→ DESCRIPTION OF THE TASK: Needed from the data below: every line from the one with "- One transpose" up to and including the one with "No cycle follows.", repeated exactly and with nothing else.

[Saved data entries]
*** Block opens ***

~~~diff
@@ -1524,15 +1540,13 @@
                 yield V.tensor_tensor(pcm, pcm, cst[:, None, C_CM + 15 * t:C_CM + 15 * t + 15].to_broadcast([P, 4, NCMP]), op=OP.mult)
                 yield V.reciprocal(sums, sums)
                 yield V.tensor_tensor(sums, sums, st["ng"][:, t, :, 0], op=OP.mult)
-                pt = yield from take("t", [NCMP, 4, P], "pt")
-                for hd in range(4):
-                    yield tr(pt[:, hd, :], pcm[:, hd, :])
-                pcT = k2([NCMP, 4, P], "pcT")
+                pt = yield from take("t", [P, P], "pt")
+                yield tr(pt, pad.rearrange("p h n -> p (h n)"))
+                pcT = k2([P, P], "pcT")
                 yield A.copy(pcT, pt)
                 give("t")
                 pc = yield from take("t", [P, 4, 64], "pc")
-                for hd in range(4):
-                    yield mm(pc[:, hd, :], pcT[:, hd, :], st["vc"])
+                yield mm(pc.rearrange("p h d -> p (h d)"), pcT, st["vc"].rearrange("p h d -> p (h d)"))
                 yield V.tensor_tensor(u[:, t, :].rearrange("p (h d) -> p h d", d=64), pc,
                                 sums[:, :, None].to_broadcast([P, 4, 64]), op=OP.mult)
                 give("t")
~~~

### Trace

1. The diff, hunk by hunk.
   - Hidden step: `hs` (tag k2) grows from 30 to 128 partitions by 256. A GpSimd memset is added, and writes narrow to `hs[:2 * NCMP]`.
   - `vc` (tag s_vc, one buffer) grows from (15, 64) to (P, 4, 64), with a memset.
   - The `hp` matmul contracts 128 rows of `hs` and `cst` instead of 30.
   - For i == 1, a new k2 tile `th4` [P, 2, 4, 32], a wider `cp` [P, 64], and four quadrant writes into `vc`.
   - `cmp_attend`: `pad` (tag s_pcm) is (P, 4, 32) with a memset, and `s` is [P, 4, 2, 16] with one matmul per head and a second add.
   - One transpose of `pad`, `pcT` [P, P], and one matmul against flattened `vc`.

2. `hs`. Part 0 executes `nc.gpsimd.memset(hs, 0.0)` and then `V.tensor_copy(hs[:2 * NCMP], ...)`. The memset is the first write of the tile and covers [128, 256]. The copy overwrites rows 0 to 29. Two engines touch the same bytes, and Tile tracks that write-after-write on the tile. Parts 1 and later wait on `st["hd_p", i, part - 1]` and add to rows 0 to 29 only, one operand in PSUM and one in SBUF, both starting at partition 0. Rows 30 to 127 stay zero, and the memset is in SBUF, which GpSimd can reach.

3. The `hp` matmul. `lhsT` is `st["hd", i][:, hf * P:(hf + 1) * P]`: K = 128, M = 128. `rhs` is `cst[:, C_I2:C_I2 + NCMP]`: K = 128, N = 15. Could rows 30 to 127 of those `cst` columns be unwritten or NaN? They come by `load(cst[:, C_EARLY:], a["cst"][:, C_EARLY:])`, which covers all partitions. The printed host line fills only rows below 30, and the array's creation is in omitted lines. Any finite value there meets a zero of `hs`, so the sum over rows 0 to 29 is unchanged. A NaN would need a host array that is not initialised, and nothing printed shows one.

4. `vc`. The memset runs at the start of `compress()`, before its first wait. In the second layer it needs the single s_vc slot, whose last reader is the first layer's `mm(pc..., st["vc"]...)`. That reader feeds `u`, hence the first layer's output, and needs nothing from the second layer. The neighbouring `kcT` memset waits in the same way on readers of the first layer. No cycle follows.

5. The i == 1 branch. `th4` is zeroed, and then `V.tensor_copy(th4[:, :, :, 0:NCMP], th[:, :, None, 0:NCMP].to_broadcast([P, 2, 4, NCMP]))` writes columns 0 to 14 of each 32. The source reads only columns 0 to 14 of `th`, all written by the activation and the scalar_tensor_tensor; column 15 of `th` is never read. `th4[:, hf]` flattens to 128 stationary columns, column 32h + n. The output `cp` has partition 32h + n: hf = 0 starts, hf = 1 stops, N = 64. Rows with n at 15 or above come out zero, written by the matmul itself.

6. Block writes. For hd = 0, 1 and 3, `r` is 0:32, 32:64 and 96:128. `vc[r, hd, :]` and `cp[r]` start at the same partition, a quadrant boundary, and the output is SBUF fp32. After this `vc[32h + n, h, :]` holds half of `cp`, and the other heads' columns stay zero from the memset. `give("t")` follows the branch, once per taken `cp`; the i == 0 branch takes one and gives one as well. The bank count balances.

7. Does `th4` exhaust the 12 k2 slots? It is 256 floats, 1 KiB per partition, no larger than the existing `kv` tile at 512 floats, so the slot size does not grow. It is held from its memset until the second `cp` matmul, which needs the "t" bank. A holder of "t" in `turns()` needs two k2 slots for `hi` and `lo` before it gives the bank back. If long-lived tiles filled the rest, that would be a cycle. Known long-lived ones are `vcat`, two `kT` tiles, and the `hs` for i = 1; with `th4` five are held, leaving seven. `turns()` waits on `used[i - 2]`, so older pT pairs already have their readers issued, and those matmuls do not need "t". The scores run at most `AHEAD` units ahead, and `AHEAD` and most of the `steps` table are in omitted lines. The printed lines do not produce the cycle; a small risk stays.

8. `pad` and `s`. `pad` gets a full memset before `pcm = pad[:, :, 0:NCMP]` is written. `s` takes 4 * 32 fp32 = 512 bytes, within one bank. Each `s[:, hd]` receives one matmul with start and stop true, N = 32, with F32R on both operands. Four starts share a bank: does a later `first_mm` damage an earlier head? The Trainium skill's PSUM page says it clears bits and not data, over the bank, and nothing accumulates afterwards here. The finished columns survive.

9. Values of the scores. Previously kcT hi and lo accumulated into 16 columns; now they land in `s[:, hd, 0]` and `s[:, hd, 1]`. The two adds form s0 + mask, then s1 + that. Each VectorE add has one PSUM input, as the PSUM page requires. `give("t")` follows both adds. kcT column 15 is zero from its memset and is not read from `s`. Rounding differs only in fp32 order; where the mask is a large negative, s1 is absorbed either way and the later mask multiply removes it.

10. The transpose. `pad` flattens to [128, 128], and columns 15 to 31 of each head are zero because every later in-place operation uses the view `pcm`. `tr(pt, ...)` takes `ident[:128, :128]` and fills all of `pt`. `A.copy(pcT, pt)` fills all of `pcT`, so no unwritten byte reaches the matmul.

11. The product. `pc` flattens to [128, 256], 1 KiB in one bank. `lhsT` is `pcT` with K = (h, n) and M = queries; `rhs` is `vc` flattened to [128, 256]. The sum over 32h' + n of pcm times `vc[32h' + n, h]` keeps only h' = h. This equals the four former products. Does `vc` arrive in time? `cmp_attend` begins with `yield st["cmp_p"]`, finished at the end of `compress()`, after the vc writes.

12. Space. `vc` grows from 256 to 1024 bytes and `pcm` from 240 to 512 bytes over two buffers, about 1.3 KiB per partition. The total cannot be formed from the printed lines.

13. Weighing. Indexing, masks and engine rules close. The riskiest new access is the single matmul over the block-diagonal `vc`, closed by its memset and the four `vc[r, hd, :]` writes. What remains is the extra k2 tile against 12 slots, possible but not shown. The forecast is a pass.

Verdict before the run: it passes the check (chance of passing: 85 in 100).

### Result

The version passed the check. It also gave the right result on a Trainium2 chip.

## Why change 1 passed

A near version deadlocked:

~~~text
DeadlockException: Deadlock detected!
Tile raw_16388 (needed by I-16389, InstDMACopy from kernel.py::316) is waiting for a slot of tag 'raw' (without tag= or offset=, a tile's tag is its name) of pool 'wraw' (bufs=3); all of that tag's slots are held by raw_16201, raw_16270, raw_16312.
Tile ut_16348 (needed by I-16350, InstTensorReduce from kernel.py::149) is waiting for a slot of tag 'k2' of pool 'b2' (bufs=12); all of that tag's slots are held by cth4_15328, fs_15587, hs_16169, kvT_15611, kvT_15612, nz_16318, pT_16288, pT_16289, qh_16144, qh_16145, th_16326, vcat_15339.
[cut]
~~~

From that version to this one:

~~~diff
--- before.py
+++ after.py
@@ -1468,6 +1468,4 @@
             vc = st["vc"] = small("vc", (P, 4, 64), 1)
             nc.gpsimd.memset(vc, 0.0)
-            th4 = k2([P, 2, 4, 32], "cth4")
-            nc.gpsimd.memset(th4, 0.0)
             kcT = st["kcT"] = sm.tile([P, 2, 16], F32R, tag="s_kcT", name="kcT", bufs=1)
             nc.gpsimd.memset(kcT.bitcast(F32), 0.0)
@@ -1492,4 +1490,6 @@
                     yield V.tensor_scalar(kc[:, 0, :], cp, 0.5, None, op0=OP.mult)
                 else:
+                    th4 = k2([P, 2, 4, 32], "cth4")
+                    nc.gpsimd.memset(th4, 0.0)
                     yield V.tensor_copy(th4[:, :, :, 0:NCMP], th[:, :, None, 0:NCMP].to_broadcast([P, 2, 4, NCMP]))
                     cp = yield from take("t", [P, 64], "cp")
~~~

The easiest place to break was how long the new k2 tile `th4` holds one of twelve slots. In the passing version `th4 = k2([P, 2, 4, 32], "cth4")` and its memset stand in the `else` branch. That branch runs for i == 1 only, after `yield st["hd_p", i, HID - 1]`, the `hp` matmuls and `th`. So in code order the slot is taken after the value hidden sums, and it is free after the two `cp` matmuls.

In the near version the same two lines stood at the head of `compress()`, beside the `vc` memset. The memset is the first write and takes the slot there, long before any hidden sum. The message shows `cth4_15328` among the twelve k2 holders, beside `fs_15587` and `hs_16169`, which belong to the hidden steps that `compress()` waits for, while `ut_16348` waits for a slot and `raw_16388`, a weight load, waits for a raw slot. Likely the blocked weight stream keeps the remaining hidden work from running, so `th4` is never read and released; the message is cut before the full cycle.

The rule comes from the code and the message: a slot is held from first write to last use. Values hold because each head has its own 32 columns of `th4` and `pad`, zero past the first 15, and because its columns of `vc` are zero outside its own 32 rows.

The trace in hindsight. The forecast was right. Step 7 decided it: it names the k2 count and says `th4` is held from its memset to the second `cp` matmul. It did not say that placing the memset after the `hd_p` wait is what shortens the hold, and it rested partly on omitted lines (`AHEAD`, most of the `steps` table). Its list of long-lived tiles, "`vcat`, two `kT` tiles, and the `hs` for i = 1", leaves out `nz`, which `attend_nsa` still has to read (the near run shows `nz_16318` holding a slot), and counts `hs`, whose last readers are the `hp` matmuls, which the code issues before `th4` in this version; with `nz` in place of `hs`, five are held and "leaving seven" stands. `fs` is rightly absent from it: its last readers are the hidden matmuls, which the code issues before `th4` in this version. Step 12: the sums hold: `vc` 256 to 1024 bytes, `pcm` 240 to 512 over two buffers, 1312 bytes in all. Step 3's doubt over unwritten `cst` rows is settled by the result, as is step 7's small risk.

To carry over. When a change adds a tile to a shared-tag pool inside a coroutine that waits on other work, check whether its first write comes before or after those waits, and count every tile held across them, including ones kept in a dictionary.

*** Block closes ***

→ EXERCISE RESPONSE:
   - One transpose of `pad`, `pcT` [P, P], and one matmul against flattened `vc`.

2. `hs`. Part 0 executes `nc.gpsimd.memset(hs, 0.0)` and then `V.tensor_copy(hs[:2 * NCMP], ...)`. The memset is the first write of the tile and covers [128, 256]. The copy overwrites rows 0 to 29. Two engines touch the same bytes, and Tile tracks that write-after-write on the tile. Parts 1 and later wait on `st["hd_p", i, part - 1]` and add to rows 0 to 29 only, one operand in PSUM and one in SBUF, both starting at partition 0. Rows 30 to 127 stay zero, and the memset is in SBUF, which GpSimd can reach.

3. The `hp` matmul. `lhsT` is `st["hd", i][:, hf * P:(hf + 1) * P]`: K = 128, M = 128. `rhs` is `cst[:, C_I2:C_I2 + NCMP]`: K = 128, N = 15. Could rows 30 to 127 of those `cst` columns be unwritten or NaN? They come by `load(cst[:, C_EARLY:], a["cst"][:, C_EARLY:])`, which covers all partitions. The printed host line fills only rows below 30, and the array's creation is in omitted lines. Any finite value there meets a zero of `hs`, so the sum over rows 0 to 29 is unchanged. A NaN would need a host array that is not initialised, and nothing printed shows one.

4. `vc`. The memset runs at the start of `compress()`, before its first wait. In the second layer it needs the single s_vc slot, whose last reader is the first layer's `mm(pc..., st["vc"]...)`. That reader feeds `u`, hence the first layer's output, and needs nothing from the second layer. The neighbouring `kcT` memset waits in the same way on readers of the first layer. No cycle follows.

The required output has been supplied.